Write only the number of lines in the data that include the word "worth".

(Recorded data)

-=-=-=-=-

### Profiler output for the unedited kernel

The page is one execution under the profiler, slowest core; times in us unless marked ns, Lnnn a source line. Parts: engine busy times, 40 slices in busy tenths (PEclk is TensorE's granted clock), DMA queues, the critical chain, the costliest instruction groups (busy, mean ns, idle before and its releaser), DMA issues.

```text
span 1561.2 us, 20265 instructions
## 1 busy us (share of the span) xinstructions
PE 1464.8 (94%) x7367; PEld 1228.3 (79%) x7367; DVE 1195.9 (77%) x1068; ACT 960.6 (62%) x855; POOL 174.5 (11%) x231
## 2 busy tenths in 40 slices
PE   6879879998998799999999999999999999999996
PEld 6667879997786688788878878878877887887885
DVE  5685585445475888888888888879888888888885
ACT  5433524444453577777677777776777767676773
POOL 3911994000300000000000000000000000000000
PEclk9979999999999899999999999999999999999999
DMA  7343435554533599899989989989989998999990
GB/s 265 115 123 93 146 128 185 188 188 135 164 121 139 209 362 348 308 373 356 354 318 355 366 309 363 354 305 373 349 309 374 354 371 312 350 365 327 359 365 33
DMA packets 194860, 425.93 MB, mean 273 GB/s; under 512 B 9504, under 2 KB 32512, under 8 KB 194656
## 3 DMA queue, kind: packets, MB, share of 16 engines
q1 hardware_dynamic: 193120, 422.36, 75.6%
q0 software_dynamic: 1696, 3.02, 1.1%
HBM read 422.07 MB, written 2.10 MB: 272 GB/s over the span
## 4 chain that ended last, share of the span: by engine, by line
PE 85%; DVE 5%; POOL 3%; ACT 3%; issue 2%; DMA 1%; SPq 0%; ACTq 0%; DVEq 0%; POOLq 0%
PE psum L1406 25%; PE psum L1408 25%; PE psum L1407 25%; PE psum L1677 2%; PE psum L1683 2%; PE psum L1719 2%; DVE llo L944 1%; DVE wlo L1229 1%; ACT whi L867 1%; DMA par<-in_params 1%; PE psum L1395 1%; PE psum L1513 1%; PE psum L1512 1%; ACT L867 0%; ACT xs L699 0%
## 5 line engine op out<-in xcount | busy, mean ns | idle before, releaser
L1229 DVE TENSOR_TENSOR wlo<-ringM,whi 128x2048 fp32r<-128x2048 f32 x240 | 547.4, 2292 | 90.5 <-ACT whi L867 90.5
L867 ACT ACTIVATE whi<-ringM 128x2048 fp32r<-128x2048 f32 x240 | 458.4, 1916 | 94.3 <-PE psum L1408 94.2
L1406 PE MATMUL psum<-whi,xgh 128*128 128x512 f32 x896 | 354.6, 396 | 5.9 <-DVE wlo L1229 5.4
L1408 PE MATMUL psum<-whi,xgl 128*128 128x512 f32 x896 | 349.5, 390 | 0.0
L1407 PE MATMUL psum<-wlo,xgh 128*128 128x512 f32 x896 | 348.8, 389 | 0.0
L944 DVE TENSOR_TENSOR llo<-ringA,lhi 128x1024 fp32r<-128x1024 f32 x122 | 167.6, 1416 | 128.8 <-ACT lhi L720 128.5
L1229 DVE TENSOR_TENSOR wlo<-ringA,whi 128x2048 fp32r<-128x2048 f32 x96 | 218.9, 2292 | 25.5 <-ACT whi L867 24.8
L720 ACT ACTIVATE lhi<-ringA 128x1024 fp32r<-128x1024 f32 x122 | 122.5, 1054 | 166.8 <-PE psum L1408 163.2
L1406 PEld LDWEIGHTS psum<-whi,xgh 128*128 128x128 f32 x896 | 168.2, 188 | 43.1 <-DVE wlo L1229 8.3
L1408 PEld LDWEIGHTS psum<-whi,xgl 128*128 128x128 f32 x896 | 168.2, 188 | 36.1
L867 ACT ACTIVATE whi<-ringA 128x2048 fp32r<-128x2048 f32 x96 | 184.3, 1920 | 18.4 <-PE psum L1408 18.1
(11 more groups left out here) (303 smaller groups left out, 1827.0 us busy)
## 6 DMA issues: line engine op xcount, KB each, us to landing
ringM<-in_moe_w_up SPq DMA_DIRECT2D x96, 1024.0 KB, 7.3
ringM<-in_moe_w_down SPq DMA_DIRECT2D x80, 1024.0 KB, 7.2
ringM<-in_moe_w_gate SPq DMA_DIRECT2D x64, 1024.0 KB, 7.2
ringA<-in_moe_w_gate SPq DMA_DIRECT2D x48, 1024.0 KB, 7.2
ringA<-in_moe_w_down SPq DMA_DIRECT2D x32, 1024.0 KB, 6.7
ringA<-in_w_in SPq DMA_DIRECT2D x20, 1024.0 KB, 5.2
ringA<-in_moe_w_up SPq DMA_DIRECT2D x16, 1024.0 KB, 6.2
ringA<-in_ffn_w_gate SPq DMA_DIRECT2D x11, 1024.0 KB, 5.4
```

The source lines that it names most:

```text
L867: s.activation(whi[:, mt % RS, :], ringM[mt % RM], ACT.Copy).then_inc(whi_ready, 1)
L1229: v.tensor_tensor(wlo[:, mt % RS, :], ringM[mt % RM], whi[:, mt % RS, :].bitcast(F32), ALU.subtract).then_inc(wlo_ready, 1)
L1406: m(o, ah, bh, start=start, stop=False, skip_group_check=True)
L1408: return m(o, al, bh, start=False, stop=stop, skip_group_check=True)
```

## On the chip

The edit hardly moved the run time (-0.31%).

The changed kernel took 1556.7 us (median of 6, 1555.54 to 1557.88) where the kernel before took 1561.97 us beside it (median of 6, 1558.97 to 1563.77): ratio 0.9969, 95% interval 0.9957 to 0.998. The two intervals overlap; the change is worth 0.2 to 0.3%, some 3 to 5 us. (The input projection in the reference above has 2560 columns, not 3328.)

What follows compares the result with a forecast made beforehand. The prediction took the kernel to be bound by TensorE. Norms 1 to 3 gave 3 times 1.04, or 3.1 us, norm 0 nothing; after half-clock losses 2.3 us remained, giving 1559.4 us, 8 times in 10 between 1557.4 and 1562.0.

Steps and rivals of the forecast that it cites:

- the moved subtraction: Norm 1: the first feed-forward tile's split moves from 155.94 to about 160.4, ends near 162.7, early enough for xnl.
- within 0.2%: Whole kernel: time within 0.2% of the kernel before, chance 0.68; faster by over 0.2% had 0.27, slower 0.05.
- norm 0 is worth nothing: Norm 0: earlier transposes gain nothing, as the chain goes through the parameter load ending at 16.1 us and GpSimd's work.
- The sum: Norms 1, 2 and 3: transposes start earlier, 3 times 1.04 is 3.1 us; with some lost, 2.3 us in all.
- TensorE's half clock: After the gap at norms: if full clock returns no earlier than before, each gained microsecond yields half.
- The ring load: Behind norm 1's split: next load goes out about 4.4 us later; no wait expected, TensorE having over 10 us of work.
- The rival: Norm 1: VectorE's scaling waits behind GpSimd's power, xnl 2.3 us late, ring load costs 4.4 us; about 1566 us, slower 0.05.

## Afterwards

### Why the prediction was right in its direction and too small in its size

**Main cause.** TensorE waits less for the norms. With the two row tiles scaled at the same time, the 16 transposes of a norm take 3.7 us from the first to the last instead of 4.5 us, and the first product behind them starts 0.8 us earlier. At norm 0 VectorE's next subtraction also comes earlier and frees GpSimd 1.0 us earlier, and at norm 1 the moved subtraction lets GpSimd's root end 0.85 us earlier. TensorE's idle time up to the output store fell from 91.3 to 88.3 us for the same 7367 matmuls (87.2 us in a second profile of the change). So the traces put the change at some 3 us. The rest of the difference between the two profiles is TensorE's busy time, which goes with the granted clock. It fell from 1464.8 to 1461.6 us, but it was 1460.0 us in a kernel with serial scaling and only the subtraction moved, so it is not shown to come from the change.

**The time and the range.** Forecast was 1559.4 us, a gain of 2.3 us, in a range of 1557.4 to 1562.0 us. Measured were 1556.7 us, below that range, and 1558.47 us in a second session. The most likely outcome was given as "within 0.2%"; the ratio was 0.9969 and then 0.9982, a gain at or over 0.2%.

-=-=-=-=-

EXERCISE ANSWER =
2